=== Problem description ===
Using the listing below, copy exactly the lines from the one containing "the wait key" to the one containing "- Iterations 1", both lines included, and no others.

Provided data section start

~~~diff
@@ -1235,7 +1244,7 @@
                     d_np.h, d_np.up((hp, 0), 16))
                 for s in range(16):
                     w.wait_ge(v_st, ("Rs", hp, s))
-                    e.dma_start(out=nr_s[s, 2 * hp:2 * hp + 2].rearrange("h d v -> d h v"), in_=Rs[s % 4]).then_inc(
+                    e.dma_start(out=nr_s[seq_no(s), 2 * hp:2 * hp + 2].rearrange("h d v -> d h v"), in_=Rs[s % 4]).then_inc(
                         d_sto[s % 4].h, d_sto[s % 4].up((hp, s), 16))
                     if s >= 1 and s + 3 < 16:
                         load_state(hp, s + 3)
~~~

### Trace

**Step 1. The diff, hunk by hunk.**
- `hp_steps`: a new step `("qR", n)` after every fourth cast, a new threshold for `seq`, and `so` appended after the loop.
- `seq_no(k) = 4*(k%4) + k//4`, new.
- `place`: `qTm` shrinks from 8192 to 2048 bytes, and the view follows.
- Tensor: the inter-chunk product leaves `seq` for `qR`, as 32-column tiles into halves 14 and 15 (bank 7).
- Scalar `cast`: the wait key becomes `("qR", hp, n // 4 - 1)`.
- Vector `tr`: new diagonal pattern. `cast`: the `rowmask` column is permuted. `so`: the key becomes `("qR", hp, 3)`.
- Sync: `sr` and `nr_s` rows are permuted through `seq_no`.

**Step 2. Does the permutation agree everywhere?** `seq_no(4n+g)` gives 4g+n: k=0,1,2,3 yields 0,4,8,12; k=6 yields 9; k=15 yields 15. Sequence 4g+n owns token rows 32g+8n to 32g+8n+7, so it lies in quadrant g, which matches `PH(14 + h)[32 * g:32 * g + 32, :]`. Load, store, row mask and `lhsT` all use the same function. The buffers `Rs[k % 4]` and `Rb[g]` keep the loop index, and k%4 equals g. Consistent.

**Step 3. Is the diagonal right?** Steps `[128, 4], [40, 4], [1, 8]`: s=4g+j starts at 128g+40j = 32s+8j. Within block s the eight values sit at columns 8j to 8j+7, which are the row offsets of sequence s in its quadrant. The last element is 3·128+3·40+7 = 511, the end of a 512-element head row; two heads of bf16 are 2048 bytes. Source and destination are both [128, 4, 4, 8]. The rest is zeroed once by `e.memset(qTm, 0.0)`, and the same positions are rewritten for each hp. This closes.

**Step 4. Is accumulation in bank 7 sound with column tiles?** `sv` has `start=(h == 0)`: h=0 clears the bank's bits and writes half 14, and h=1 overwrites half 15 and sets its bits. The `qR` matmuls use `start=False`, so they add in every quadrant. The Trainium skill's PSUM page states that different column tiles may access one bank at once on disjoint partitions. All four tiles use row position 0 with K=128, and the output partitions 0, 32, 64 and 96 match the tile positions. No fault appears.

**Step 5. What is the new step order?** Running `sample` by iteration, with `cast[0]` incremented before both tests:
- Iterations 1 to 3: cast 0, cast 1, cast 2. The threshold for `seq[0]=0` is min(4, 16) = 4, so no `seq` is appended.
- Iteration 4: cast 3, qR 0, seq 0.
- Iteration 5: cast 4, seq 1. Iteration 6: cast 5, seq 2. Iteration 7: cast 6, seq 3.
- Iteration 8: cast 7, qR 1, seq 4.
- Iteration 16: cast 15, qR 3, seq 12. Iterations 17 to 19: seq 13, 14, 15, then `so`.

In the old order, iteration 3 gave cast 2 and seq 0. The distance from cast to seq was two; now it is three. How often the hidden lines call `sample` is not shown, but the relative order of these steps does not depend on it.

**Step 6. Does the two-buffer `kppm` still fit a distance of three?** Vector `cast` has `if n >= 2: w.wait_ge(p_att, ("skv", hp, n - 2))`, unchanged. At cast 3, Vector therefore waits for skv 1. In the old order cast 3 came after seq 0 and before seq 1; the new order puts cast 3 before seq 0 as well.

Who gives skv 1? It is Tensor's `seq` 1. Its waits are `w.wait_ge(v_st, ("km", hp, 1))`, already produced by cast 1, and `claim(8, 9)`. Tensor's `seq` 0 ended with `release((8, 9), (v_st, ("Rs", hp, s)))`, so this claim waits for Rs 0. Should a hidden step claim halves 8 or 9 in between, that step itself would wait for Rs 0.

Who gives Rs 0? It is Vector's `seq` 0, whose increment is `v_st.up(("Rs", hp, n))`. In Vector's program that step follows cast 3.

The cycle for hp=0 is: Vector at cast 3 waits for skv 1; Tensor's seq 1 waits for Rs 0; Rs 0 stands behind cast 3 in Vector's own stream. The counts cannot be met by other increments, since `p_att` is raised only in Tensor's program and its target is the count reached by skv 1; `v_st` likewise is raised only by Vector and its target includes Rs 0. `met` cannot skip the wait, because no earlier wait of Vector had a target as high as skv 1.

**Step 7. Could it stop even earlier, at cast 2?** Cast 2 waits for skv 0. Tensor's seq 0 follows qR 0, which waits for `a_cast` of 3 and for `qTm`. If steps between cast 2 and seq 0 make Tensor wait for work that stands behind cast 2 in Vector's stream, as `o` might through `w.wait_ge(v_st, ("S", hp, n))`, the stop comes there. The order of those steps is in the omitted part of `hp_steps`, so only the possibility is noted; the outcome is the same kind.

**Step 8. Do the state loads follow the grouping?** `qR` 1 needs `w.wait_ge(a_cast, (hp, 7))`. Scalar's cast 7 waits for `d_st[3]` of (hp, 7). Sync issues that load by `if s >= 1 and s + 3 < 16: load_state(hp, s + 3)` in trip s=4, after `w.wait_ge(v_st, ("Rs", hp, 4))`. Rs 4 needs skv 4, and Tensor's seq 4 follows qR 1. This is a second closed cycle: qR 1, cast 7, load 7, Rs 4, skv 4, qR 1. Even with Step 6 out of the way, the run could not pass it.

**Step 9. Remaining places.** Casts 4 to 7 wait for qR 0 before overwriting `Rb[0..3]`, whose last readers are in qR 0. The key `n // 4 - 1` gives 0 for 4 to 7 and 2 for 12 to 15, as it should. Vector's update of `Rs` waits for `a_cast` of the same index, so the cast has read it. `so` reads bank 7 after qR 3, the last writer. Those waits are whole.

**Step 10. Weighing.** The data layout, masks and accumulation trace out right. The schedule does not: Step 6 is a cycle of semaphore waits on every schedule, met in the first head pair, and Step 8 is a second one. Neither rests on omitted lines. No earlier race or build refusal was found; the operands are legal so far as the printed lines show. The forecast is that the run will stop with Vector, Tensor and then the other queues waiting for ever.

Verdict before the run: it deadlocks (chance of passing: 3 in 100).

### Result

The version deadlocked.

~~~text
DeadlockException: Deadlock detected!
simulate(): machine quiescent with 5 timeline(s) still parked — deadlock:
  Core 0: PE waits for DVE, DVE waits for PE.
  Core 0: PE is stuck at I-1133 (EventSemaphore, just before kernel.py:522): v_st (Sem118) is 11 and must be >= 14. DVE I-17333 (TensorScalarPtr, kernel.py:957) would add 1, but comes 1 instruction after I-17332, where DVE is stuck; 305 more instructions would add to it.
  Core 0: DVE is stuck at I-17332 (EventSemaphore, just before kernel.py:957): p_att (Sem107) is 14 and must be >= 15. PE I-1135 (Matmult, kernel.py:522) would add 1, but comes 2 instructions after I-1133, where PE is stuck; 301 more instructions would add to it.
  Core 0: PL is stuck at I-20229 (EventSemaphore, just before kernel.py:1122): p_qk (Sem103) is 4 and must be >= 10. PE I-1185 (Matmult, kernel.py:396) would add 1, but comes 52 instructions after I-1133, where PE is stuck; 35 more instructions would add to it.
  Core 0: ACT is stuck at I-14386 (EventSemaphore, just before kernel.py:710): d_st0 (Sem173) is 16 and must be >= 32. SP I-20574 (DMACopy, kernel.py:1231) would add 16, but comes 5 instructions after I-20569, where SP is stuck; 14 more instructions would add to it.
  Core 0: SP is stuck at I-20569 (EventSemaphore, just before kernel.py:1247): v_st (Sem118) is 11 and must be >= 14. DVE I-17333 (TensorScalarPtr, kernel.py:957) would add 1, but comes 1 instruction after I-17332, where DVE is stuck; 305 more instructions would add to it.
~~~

Provided data section end

=== Answer box ===
- Scalar `cast`: the wait key becomes `("qR", hp, n // 4 - 1)`.
- Vector `tr`: new diagonal pattern. `cast`: the `rowmask` column is permuted. `so`: the key becomes `("qR", hp, 3)`.
- Sync: `sr` and `nr_s` rows are permuted through `seq_no`.

**Step 2. Does the permutation agree everywhere?** `seq_no(4n+g)` gives 4g+n: k=0,1,2,3 yields 0,4,8,12; k=6 yields 9; k=15 yields 15. Sequence 4g+n owns token rows 32g+8n to 32g+8n+7, so it lies in quadrant g, which matches `PH(14 + h)[32 * g:32 * g + 32, :]`. Load, store, row mask and `lhsT` all use the same function. The buffers `Rs[k % 4]` and `Rb[g]` keep the loop index, and k%4 equals g. Consistent.

**Step 3. Is the diagonal right?** Steps `[128, 4], [40, 4], [1, 8]`: s=4g+j starts at 128g+40j = 32s+8j. Within block s the eight values sit at columns 8j to 8j+7, which are the row offsets of sequence s in its quadrant. The last element is 3·128+3·40+7 = 511, the end of a 512-element head row; two heads of bf16 are 2048 bytes. Source and destination are both [128, 4, 4, 8]. The rest is zeroed once by `e.memset(qTm, 0.0)`, and the same positions are rewritten for each hp. This closes.

**Step 4. Is accumulation in bank 7 sound with column tiles?** `sv` has `start=(h == 0)`: h=0 clears the bank's bits and writes half 14, and h=1 overwrites half 15 and sets its bits. The `qR` matmuls use `start=False`, so they add in every quadrant. The Trainium skill's PSUM page states that different column tiles may access one bank at once on disjoint partitions. All four tiles use row position 0 with K=128, and the output partitions 0, 32, 64 and 96 match the tile positions. No fault appears.

**Step 5. What is the new step order?** Running `sample` by iteration, with `cast[0]` incremented before both tests:
- Iterations 1 to 3: cast 0, cast 1, cast 2. The threshold for `seq[0]=0` is min(4, 16) = 4, so no `seq` is appended.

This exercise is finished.